What to work on | The data should be transcribed in its entirety, word for word.

══ Stored data

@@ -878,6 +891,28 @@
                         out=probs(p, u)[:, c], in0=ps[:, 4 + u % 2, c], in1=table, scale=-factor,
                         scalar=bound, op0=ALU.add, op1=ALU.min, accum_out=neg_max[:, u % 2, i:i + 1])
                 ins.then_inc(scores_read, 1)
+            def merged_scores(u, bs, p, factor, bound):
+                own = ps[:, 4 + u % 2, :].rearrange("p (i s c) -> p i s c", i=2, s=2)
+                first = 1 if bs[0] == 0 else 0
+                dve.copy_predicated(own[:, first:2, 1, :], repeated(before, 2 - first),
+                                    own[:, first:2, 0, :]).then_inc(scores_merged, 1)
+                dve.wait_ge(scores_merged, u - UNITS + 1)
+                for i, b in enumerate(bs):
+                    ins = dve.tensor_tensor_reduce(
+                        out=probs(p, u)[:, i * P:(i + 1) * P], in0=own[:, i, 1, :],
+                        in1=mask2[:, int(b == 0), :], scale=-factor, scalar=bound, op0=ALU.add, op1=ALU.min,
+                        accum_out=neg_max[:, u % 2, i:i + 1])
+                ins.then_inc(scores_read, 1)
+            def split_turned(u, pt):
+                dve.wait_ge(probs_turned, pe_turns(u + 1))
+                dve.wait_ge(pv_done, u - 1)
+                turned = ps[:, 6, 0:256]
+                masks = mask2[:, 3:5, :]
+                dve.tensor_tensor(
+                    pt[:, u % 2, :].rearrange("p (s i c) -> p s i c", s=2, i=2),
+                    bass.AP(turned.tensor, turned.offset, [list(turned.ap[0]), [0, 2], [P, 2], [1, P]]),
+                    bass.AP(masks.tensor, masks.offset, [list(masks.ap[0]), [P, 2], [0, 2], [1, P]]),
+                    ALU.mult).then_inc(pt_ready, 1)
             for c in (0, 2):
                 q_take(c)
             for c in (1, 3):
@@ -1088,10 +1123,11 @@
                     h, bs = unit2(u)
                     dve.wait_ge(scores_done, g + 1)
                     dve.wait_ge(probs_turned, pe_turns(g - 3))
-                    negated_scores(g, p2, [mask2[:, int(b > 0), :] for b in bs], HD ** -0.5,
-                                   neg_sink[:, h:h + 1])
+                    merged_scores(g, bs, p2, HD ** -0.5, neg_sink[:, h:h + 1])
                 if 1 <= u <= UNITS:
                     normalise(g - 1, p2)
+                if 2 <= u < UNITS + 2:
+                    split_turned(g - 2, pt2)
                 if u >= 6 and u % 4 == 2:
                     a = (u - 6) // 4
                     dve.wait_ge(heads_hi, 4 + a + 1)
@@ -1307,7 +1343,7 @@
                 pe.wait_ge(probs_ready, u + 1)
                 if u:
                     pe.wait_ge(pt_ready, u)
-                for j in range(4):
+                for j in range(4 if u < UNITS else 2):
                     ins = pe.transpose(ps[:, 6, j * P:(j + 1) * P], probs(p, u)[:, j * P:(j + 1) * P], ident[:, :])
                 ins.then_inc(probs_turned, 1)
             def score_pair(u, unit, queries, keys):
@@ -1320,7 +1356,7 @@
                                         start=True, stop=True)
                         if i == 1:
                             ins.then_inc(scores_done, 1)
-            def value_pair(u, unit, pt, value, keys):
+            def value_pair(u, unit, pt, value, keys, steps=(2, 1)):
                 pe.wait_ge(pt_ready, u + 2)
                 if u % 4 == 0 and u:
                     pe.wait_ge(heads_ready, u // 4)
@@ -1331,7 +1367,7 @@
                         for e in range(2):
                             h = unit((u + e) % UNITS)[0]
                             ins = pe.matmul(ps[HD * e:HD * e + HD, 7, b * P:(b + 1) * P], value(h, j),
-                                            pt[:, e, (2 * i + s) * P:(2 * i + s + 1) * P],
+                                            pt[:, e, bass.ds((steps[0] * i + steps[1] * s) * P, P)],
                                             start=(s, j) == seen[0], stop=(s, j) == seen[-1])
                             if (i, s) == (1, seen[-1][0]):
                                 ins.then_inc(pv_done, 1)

════

Task result |
@@ -878,6 +891,28 @@
                         out=probs(p, u)[:, c], in0=ps[:, 4 + u % 2, c], in1=table, scale=-factor,
                         scalar=bound, op0=ALU.add, op1=ALU.min, accum_out=neg_max[:, u % 2, i:i + 1])
                 ins.then_inc(scores_read, 1)
+            def merged_scores(u, bs, p, factor, bound):
+                own = ps[:, 4 + u % 2, :].rearrange("p (i s c) -> p i s c", i=2, s=2)
+                first = 1 if bs[0] == 0 else 0
+                dve.copy_predicated(own[:, first:2, 1, :], repeated(before, 2 - first),
+                                    own[:, first:2, 0, :]).then_inc(scores_merged, 1)
+                dve.wait_ge(scores_merged, u - UNITS + 1)
+                for i, b in enumerate(bs):
+                    ins = dve.tensor_tensor_reduce(
+                        out=probs(p, u)[:, i * P:(i + 1) * P], in0=own[:, i, 1, :],
+                        in1=mask2[:, int(b == 0), :], scale=-factor, scalar=bound, op0=ALU.add, op1=ALU.min,
+                        accum_out=neg_max[:, u % 2, i:i + 1])
+                ins.then_inc(scores_read, 1)
+            def split_turned(u, pt):
+                dve.wait_ge(probs_turned, pe_turns(u + 1))
+                dve.wait_ge(pv_done, u - 1)
+                turned = ps[:, 6, 0:256]
+                masks = mask2[:, 3:5, :]
+                dve.tensor_tensor(
+                    pt[:, u % 2, :].rearrange("p (s i c) -> p s i c", s=2, i=2),
+                    bass.AP(turned.tensor, turned.offset, [list(turned.ap[0]), [0, 2], [P, 2], [1, P]]),
+                    bass.AP(masks.tensor, masks.offset, [list(masks.ap[0]), [P, 2], [0, 2], [1, P]]),
+                    ALU.mult).then_inc(pt_ready, 1)
             for c in (0, 2):
                 q_take(c)
             for c in (1, 3):
@@ -1088,10 +1123,11 @@
                     h, bs = unit2(u)
                     dve.wait_ge(scores_done, g + 1)
                     dve.wait_ge(probs_turned, pe_turns(g - 3))
-                    negated_scores(g, p2, [mask2[:, int(b > 0), :] for b in bs], HD ** -0.5,
-                                   neg_sink[:, h:h + 1])
+                    merged_scores(g, bs, p2, HD ** -0.5, neg_sink[:, h:h + 1])
                 if 1 <= u <= UNITS:
                     normalise(g - 1, p2)
+                if 2 <= u < UNITS + 2:
+                    split_turned(g - 2, pt2)
                 if u >= 6 and u % 4 == 2:
                     a = (u - 6) // 4
                     dve.wait_ge(heads_hi, 4 + a + 1)
@@ -1307,7 +1343,7 @@
                 pe.wait_ge(probs_ready, u + 1)
                 if u:
                     pe.wait_ge(pt_ready, u)
-                for j in range(4):
+                for j in range(4 if u < UNITS else 2):
                     ins = pe.transpose(ps[:, 6, j * P:(j + 1) * P], probs(p, u)[:, j * P:(j + 1) * P], ident[:, :])
                 ins.then_inc(probs_turned, 1)
             def score_pair(u, unit, queries, keys):
@@ -1320,7 +1356,7 @@
                                         start=True, stop=True)
                         if i == 1:
                             ins.then_inc(scores_done, 1)
-            def value_pair(u, unit, pt, value, keys):
+            def value_pair(u, unit, pt, value, keys, steps=(2, 1)):
                 pe.wait_ge(pt_ready, u + 2)
                 if u % 4 == 0 and u:
                     pe.wait_ge(heads_ready, u // 4)
@@ -1331,7 +1367,7 @@
                         for e in range(2):
                             h = unit((u + e) % UNITS)[0]
                             ins = pe.matmul(ps[HD * e:HD * e + HD, 7, b * P:(b + 1) * P], value(h, j),
-                                            pt[:, e, (2 * i + s) * P:(2 * i + s + 1) * P],
+                                            pt[:, e, bass.ds((steps[0] * i + steps[1] * s) * P, P)],
                                             start=(s, j) == seen[0], stop=(s, j) == seen[-1])
                             if (i, s) == (1, seen[-1][0]):
                                 ins.then_inc(pv_done, 1)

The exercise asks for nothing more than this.